[Start of Attachment]
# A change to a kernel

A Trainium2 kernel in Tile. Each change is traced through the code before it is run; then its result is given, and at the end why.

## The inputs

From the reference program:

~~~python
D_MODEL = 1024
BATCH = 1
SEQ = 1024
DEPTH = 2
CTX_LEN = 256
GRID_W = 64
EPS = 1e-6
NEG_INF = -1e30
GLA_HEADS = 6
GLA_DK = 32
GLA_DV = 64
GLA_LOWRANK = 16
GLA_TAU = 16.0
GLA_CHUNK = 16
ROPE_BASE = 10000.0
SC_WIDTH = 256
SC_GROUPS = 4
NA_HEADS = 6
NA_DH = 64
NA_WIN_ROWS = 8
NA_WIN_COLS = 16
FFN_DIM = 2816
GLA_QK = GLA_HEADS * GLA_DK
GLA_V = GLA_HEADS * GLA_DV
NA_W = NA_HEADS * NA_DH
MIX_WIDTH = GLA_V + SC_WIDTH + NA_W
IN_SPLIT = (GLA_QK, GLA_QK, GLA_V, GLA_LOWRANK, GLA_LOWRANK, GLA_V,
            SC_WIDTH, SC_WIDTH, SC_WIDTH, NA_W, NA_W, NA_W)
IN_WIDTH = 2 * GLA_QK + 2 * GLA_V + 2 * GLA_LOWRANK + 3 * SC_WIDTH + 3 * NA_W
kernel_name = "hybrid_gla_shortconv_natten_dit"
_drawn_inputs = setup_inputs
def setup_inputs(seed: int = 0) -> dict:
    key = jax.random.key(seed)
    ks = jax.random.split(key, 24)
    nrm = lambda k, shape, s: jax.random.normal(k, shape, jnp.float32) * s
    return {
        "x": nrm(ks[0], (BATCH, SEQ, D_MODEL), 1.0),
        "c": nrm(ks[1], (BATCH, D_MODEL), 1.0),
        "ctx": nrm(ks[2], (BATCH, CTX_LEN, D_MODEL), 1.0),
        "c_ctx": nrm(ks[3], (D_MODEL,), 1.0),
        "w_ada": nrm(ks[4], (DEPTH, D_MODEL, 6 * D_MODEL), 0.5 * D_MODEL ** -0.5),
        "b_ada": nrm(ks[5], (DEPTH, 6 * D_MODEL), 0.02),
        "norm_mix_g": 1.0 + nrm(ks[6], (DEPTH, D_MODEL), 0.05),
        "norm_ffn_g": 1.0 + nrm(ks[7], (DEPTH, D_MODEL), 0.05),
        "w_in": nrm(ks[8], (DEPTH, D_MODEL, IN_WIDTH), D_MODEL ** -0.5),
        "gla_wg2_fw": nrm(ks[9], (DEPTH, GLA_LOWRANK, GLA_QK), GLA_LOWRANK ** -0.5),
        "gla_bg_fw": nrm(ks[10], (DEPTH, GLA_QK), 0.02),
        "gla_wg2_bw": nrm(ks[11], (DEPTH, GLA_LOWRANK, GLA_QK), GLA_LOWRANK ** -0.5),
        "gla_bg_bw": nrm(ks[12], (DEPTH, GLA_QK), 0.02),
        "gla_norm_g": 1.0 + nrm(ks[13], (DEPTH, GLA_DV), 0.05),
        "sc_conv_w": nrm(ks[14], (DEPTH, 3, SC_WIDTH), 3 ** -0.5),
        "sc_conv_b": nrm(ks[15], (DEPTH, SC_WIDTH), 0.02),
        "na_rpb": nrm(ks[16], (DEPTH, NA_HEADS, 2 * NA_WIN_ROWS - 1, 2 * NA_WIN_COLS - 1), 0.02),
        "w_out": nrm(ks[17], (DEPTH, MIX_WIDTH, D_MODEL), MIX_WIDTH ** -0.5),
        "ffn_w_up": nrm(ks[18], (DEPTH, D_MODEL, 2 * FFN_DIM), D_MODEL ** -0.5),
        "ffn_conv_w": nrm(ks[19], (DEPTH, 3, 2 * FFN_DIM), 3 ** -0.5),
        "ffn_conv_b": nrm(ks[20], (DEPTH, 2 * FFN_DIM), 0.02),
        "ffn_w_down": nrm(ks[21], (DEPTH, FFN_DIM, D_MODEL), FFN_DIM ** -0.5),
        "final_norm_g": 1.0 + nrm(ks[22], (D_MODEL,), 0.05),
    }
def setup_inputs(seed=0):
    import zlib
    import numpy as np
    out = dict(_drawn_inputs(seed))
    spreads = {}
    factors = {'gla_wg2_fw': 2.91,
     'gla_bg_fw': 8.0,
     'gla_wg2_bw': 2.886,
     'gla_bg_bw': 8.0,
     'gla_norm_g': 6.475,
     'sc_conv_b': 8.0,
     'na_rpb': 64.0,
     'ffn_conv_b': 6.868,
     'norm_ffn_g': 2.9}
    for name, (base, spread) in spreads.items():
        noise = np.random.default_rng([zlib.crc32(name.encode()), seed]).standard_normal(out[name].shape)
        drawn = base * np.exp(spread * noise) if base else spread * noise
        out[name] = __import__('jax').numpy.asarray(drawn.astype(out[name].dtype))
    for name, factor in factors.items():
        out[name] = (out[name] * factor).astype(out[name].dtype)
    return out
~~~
[End of Attachment]
Go through the records and copy each one exactly.

# A change to a kernel

A Trainium2 kernel in Tile. Each change is traced through the code before it is run; then its result is given, and at the end why.

## The inputs

From the reference program:

~~~python
D_MODEL = 1024
BATCH = 1
SEQ = 1024
DEPTH = 2
CTX_LEN = 256
GRID_W = 64
EPS = 1e-6
NEG_INF = -1e30
GLA_HEADS = 6
GLA_DK = 32
GLA_DV = 64
GLA_LOWRANK = 16
GLA_TAU = 16.0
GLA_CHUNK = 16
ROPE_BASE = 10000.0
SC_WIDTH = 256
SC_GROUPS = 4
NA_HEADS = 6
NA_DH = 64
NA_WIN_ROWS = 8
NA_WIN_COLS = 16
FFN_DIM = 2816
GLA_QK = GLA_HEADS * GLA_DK
GLA_V = GLA_HEADS * GLA_DV
NA_W = NA_HEADS * NA_DH
MIX_WIDTH = GLA_V + SC_WIDTH + NA_W
IN_SPLIT = (GLA_QK, GLA_QK, GLA_V, GLA_LOWRANK, GLA_LOWRANK, GLA_V,
            SC_WIDTH, SC_WIDTH, SC_WIDTH, NA_W, NA_W, NA_W)
IN_WIDTH = 2 * GLA_QK + 2 * GLA_V + 2 * GLA_LOWRANK + 3 * SC_WIDTH + 3 * NA_W
kernel_name = "hybrid_gla_shortconv_natten_dit"
_drawn_inputs = setup_inputs
def setup_inputs(seed: int = 0) -> dict:
    key = jax.random.key(seed)
    ks = jax.random.split(key, 24)
    nrm = lambda k, shape, s: jax.random.normal(k, shape, jnp.float32) * s
    return {
        "x": nrm(ks[0], (BATCH, SEQ, D_MODEL), 1.0),
        "c": nrm(ks[1], (BATCH, D_MODEL), 1.0),
        "ctx": nrm(ks[2], (BATCH, CTX_LEN, D_MODEL), 1.0),
        "c_ctx": nrm(ks[3], (D_MODEL,), 1.0),
        "w_ada": nrm(ks[4], (DEPTH, D_MODEL, 6 * D_MODEL), 0.5 * D_MODEL ** -0.5),
        "b_ada": nrm(ks[5], (DEPTH, 6 * D_MODEL), 0.02),
        "norm_mix_g": 1.0 + nrm(ks[6], (DEPTH, D_MODEL), 0.05),
        "norm_ffn_g": 1.0 + nrm(ks[7], (DEPTH, D_MODEL), 0.05),
        "w_in": nrm(ks[8], (DEPTH, D_MODEL, IN_WIDTH), D_MODEL ** -0.5),
        "gla_wg2_fw": nrm(ks[9], (DEPTH, GLA_LOWRANK, GLA_QK), GLA_LOWRANK ** -0.5),
        "gla_bg_fw": nrm(ks[10], (DEPTH, GLA_QK), 0.02),
        "gla_wg2_bw": nrm(ks[11], (DEPTH, GLA_LOWRANK, GLA_QK), GLA_LOWRANK ** -0.5),
        "gla_bg_bw": nrm(ks[12], (DEPTH, GLA_QK), 0.02),
        "gla_norm_g": 1.0 + nrm(ks[13], (DEPTH, GLA_DV), 0.05),
        "sc_conv_w": nrm(ks[14], (DEPTH, 3, SC_WIDTH), 3 ** -0.5),
        "sc_conv_b": nrm(ks[15], (DEPTH, SC_WIDTH), 0.02),
        "na_rpb": nrm(ks[16], (DEPTH, NA_HEADS, 2 * NA_WIN_ROWS - 1, 2 * NA_WIN_COLS - 1), 0.02),
        "w_out": nrm(ks[17], (DEPTH, MIX_WIDTH, D_MODEL), MIX_WIDTH ** -0.5),
        "ffn_w_up": nrm(ks[18], (DEPTH, D_MODEL, 2 * FFN_DIM), D_MODEL ** -0.5),
        "ffn_conv_w": nrm(ks[19], (DEPTH, 3, 2 * FFN_DIM), 3 ** -0.5),
        "ffn_conv_b": nrm(ks[20], (DEPTH, 2 * FFN_DIM), 0.02),
        "ffn_w_down": nrm(ks[21], (DEPTH, FFN_DIM, D_MODEL), FFN_DIM ** -0.5),
        "final_norm_g": 1.0 + nrm(ks[22], (D_MODEL,), 0.05),
    }
def setup_inputs(seed=0):
    import zlib
    import numpy as np
    out = dict(_drawn_inputs(seed))
    spreads = {}
    factors = {'gla_wg2_fw': 2.91,
     'gla_bg_fw': 8.0,
     'gla_wg2_bw': 2.886,
     'gla_bg_bw': 8.0,
     'gla_norm_g': 6.475,
     'sc_conv_b': 8.0,
     'na_rpb': 64.0,
     'ffn_conv_b': 6.868,
     'norm_ffn_g': 2.9}
    for name, (base, spread) in spreads.items():
        noise = np.random.default_rng([zlib.crc32(name.encode()), seed]).standard_normal(out[name].shape)
        drawn = base * np.exp(spread * noise) if base else spread * noise
        out[name] = __import__('jax').numpy.asarray(drawn.astype(out[name].dtype))
    for name, factor in factors.items():
        out[name] = (out[name] * factor).astype(out[name].dtype)
    return out
~~~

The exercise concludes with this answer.